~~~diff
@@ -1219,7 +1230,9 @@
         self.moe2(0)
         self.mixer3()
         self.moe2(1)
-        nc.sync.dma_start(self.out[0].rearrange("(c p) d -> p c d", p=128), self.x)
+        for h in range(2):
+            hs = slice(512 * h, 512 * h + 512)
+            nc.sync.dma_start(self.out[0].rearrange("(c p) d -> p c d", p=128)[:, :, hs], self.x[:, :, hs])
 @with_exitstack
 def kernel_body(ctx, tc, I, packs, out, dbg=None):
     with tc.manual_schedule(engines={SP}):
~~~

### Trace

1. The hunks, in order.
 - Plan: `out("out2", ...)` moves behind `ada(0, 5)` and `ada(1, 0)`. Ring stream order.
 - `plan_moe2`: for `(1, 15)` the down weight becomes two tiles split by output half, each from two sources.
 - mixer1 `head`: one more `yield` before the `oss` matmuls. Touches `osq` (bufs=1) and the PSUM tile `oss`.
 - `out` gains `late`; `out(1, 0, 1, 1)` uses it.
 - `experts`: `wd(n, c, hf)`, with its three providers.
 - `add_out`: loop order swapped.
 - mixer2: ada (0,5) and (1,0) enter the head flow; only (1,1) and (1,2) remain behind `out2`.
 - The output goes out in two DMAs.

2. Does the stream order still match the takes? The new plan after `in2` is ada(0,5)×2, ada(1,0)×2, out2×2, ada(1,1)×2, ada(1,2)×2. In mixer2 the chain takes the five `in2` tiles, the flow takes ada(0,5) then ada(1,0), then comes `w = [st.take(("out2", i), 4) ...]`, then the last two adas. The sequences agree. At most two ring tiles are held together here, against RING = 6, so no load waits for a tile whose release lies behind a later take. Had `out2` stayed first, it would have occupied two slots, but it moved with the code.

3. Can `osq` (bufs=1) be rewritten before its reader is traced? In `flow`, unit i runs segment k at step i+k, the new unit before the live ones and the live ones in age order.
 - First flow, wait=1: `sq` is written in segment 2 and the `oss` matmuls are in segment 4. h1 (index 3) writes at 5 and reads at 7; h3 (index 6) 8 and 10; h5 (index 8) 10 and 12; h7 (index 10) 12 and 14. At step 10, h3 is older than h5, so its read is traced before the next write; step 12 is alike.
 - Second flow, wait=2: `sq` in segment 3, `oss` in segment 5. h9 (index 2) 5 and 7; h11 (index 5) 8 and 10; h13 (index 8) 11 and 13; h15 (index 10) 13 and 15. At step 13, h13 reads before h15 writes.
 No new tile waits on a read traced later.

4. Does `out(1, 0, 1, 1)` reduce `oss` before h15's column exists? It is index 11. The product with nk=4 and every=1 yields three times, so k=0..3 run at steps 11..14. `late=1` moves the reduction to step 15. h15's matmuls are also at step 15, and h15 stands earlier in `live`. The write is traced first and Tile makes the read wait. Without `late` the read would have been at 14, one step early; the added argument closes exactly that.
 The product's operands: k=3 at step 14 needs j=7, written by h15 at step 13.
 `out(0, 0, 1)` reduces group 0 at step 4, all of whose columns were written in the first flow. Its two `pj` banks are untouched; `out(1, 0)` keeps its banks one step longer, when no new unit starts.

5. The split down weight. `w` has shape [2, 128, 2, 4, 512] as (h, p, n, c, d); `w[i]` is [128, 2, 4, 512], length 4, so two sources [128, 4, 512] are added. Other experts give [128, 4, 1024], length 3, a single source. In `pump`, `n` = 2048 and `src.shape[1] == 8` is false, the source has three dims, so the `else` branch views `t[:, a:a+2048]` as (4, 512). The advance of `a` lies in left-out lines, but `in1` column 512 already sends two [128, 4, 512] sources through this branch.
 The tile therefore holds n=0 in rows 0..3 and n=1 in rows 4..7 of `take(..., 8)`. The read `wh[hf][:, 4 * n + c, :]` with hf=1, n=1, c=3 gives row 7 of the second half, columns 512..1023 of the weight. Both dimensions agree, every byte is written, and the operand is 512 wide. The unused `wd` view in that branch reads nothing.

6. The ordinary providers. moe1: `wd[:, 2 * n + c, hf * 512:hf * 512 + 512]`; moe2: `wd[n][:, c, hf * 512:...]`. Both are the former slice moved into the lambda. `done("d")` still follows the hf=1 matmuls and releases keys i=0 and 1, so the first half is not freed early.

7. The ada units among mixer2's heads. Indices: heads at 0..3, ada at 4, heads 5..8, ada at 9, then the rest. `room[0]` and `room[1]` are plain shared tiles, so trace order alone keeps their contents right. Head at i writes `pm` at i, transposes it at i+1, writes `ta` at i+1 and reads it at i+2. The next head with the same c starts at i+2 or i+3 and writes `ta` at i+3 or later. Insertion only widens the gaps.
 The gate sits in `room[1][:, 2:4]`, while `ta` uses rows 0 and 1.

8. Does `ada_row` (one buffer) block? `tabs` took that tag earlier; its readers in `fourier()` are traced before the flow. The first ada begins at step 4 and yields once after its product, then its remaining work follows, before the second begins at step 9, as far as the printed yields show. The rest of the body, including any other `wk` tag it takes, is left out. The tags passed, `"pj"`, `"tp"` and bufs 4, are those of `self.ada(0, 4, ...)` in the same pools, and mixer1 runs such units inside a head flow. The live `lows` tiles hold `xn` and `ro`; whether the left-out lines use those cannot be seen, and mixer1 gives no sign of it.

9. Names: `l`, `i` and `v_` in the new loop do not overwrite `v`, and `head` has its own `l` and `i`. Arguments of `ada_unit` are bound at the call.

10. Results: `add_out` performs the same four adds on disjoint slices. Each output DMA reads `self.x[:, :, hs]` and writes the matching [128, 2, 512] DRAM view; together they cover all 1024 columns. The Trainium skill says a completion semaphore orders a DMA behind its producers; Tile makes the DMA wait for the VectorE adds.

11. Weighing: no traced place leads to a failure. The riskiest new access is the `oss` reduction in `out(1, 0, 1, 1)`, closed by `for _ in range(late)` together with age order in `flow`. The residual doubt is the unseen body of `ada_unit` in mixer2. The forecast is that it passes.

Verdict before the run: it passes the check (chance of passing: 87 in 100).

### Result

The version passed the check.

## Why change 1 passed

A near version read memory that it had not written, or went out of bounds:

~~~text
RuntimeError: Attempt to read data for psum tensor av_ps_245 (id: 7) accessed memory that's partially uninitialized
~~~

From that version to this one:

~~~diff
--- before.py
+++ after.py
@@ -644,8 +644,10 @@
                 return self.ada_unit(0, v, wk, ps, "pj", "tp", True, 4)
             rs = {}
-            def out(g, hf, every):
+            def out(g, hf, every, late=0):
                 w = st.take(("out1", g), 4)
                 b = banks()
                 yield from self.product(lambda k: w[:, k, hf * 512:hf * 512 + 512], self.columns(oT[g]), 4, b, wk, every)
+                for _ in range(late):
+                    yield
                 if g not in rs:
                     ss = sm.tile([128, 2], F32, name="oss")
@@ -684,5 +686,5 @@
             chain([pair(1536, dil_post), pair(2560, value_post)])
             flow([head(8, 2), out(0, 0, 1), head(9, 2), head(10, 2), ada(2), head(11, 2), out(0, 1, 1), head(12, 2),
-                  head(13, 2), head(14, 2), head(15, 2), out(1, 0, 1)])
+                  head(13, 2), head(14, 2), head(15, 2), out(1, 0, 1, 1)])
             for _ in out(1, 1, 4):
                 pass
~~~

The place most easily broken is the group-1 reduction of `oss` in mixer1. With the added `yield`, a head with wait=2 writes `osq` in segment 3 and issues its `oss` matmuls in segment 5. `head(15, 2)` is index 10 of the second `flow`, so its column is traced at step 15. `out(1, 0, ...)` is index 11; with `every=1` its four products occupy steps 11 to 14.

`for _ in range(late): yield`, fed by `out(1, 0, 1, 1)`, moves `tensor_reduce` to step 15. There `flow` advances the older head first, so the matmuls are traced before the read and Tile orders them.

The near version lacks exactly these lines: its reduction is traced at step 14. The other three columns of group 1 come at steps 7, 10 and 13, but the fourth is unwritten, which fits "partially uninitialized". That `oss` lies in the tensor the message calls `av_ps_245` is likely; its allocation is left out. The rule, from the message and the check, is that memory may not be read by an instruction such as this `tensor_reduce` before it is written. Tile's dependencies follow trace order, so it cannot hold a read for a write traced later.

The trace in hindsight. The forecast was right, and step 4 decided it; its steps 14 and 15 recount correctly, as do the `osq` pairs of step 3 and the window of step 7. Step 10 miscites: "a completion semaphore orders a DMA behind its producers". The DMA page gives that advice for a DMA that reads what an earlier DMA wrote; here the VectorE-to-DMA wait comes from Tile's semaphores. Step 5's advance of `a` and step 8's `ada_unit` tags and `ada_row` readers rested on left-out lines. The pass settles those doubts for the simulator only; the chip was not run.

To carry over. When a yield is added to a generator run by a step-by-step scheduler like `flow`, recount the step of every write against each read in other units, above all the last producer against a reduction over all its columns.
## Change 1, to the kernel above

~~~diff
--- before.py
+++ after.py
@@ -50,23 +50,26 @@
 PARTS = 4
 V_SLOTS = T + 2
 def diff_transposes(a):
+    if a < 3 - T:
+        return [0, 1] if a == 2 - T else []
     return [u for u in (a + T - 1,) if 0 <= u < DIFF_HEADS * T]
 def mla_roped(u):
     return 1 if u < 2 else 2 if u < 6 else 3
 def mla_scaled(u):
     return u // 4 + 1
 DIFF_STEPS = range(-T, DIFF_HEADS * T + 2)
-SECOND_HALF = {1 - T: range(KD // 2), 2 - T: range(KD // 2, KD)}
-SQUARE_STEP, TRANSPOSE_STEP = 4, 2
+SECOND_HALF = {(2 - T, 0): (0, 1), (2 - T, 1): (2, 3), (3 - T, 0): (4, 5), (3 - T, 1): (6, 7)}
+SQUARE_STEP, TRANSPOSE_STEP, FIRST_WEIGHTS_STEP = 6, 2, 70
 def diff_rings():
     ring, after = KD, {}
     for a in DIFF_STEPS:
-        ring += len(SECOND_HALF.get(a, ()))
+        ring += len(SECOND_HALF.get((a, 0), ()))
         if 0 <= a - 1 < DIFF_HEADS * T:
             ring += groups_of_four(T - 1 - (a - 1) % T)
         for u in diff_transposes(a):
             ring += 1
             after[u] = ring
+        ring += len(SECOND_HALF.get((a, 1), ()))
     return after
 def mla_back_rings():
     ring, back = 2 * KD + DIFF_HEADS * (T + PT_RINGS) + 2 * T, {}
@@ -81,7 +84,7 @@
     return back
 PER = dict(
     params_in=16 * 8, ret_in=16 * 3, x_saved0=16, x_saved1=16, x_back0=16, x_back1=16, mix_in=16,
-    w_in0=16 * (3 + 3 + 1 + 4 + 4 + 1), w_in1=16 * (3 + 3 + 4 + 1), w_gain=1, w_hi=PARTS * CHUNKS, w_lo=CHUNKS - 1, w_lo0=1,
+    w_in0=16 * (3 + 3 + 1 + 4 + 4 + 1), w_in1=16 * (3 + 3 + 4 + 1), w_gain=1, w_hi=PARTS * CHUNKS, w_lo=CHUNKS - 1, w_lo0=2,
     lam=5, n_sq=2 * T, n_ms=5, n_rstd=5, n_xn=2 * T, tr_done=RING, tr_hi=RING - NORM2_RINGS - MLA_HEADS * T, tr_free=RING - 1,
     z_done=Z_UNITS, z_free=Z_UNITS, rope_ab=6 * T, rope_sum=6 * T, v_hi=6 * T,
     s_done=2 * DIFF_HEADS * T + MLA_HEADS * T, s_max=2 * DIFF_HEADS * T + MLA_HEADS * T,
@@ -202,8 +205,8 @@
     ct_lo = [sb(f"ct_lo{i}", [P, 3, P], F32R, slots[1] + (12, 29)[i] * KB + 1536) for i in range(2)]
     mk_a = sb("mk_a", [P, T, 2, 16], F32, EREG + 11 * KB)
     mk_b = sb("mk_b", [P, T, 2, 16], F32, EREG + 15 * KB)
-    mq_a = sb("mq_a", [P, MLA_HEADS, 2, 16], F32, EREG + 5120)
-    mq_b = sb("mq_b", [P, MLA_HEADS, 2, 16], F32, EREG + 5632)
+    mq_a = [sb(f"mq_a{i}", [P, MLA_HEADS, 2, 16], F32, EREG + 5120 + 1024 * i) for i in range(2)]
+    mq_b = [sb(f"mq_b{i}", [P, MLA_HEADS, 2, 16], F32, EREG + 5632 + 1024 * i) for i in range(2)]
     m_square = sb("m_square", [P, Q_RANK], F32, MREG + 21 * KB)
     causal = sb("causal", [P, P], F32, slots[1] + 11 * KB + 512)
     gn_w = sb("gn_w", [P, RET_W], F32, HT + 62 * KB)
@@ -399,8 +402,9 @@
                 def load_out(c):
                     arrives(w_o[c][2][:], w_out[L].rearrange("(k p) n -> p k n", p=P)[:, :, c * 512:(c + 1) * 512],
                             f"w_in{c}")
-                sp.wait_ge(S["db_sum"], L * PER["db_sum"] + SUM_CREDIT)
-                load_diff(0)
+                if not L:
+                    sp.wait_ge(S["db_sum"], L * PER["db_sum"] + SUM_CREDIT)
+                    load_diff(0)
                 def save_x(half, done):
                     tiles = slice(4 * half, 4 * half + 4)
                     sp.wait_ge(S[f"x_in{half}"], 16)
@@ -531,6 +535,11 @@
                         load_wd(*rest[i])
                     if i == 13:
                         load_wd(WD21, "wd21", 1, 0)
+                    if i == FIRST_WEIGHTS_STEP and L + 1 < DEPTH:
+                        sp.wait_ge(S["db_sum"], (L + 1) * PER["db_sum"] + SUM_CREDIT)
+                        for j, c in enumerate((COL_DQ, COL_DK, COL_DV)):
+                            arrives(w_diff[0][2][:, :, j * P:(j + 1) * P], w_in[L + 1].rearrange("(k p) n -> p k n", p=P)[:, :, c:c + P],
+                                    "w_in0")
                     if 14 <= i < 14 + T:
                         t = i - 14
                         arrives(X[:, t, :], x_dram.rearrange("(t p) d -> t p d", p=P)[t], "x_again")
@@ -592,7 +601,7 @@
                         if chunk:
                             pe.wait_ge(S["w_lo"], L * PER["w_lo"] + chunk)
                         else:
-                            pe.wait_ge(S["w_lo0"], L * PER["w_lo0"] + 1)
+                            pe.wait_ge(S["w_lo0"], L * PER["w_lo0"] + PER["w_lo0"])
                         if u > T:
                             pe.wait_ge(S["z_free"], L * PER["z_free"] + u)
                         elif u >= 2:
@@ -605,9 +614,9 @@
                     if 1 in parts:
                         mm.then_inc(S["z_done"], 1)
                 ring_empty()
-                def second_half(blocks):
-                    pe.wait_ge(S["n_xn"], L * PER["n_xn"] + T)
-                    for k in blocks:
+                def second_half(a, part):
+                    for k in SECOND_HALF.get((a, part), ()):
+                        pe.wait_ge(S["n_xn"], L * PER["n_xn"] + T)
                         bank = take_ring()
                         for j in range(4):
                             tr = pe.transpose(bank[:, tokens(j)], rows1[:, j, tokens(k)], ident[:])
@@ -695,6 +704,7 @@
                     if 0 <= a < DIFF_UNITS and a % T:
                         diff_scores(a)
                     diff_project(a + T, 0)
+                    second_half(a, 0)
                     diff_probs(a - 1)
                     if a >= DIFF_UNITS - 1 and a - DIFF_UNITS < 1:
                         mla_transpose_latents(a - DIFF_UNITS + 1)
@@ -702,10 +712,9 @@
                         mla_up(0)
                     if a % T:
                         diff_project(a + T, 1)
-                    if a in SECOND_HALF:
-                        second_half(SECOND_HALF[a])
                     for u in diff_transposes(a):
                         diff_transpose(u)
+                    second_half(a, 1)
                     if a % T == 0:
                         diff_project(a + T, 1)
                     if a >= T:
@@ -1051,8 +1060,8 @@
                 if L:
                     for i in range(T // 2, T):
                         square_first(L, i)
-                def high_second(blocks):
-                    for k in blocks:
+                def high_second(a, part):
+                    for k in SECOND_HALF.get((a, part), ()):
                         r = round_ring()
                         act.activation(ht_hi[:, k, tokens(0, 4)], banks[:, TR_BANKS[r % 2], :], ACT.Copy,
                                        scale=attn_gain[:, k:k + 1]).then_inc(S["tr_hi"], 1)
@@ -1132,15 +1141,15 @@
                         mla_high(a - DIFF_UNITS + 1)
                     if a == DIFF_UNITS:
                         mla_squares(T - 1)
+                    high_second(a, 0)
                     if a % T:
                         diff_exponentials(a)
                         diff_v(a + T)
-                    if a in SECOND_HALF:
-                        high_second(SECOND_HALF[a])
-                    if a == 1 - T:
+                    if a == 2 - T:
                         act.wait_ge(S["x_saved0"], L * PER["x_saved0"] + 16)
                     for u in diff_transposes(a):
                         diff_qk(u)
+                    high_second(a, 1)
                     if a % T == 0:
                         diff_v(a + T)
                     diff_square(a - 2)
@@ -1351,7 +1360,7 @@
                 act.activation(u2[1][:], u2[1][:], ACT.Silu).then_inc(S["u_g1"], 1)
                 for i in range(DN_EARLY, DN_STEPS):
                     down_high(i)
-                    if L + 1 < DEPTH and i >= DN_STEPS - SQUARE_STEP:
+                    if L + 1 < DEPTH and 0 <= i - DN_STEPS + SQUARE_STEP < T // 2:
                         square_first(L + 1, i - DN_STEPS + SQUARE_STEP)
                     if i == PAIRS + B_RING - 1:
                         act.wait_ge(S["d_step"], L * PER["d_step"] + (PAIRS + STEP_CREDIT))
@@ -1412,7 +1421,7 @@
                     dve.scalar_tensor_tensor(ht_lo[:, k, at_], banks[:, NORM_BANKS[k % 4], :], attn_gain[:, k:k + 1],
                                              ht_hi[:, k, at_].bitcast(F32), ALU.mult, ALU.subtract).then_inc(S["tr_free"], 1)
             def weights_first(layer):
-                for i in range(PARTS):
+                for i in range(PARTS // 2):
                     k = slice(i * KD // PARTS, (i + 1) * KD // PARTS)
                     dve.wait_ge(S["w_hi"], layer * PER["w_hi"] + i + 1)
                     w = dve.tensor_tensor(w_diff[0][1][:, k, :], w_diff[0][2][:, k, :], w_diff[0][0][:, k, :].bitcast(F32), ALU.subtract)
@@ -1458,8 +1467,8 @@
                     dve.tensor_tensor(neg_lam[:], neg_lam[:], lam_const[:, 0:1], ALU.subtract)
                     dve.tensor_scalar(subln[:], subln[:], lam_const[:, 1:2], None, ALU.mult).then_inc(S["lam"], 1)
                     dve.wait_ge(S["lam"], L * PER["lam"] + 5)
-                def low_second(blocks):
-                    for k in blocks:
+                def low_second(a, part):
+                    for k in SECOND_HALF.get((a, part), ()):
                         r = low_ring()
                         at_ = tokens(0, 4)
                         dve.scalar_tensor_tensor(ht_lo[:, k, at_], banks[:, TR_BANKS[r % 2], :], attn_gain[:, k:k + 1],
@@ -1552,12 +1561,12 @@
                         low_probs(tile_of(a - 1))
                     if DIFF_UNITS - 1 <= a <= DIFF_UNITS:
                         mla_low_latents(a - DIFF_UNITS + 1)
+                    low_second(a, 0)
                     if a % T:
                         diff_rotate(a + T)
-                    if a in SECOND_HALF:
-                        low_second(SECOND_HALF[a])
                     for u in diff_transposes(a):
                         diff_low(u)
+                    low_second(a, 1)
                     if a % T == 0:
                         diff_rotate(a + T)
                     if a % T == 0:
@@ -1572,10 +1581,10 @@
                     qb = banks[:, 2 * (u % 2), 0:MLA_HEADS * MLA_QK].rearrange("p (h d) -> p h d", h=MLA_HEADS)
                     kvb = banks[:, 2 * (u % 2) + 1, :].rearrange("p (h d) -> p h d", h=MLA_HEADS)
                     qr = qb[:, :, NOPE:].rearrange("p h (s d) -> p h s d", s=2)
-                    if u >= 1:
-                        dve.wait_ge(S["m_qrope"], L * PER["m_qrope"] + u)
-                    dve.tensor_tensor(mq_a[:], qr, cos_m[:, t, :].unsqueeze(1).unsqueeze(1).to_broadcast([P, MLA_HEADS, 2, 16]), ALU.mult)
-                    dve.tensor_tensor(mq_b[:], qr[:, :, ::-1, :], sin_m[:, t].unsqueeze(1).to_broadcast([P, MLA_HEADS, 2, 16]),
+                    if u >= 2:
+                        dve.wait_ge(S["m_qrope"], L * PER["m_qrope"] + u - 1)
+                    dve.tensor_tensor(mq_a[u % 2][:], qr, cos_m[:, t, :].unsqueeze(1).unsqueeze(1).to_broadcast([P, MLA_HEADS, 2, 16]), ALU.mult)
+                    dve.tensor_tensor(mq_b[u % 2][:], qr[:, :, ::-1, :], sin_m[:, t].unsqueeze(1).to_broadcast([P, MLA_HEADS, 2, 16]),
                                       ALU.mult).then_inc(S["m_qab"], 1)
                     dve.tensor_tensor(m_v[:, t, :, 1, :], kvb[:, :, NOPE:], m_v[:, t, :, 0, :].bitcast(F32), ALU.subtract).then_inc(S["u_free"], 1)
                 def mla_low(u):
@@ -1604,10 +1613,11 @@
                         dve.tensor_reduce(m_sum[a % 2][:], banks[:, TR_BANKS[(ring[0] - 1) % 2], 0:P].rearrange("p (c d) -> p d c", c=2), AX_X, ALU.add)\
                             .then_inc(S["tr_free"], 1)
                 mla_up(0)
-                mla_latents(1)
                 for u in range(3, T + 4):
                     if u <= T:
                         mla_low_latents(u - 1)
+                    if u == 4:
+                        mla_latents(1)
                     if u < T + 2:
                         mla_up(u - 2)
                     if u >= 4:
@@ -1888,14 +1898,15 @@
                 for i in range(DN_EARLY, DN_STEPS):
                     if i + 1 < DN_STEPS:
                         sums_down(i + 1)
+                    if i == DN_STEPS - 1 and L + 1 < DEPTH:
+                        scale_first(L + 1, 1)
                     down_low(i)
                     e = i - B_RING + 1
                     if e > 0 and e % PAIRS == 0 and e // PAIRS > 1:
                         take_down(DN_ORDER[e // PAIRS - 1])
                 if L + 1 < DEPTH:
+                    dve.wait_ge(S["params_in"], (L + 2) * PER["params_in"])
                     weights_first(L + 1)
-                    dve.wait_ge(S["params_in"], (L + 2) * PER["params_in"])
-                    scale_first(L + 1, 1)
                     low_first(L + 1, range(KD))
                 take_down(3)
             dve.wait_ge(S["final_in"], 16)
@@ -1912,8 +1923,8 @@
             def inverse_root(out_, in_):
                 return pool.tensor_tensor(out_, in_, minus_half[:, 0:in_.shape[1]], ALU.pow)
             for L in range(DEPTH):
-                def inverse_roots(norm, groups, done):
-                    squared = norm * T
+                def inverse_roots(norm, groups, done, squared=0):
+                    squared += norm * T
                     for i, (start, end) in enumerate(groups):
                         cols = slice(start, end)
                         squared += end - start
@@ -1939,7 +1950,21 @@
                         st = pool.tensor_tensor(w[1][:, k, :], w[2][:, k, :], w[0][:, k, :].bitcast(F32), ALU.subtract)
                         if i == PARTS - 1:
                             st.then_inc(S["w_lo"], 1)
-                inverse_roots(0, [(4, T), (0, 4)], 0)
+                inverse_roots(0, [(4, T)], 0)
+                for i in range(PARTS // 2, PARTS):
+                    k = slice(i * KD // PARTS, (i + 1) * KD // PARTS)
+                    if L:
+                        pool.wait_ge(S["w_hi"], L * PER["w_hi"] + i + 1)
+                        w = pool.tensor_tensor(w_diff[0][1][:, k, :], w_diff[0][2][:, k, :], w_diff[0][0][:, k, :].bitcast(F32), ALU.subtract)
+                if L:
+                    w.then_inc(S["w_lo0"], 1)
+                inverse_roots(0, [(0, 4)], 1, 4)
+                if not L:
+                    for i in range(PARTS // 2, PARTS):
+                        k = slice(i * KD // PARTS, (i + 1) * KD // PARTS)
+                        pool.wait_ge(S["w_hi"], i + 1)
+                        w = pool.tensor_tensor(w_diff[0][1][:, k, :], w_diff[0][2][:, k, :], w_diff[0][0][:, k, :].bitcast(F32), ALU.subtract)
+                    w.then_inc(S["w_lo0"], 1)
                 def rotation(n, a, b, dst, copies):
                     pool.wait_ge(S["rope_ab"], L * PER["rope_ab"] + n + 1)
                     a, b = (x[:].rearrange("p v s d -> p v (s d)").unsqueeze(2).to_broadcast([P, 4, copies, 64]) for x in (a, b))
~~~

====

_Exercise goal_
Go through the material line by line and state how many lines hold "room", with no other words.

_Answer space_
2